■ Problem
Would you transcribe the line that holds "w_mix_out: float32 [1, 2048, 2048]" and all the lines below it, through the final one, exactly and with nothing else?

***** Extracted material *****

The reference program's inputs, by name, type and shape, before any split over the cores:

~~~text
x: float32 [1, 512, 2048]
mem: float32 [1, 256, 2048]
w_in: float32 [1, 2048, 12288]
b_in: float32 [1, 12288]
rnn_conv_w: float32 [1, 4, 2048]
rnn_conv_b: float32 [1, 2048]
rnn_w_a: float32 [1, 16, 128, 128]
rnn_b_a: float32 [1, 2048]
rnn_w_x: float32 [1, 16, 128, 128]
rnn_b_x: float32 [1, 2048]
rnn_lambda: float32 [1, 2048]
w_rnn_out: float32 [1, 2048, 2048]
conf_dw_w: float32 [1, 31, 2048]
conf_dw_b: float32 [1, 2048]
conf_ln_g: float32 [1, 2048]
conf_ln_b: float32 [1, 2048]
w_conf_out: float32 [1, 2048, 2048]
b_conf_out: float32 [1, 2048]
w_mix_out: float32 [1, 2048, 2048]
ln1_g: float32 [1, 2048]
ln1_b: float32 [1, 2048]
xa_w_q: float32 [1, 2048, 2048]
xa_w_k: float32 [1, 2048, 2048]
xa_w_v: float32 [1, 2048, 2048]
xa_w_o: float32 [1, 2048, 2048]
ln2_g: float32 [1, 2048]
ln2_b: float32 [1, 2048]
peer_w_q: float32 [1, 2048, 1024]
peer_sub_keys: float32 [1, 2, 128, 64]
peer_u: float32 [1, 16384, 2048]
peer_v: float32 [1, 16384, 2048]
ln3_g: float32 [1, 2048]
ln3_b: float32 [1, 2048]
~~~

*****

■ Problem solution
w_mix_out: float32 [1, 2048, 2048]
ln1_g: float32 [1, 2048]
ln1_b: float32 [1, 2048]
xa_w_q: float32 [1, 2048, 2048]
xa_w_k: float32 [1, 2048, 2048]
xa_w_v: float32 [1, 2048, 2048]
xa_w_o: float32 [1, 2048, 2048]
ln2_g: float32 [1, 2048]
ln2_b: float32 [1, 2048]
peer_w_q: float32 [1, 2048, 1024]
peer_sub_keys: float32 [1, 2, 128, 64]
peer_u: float32 [1, 16384, 2048]
peer_v: float32 [1, 16384, 2048]
ln3_g: float32 [1, 2048]
ln3_b: float32 [1, 2048]
~~~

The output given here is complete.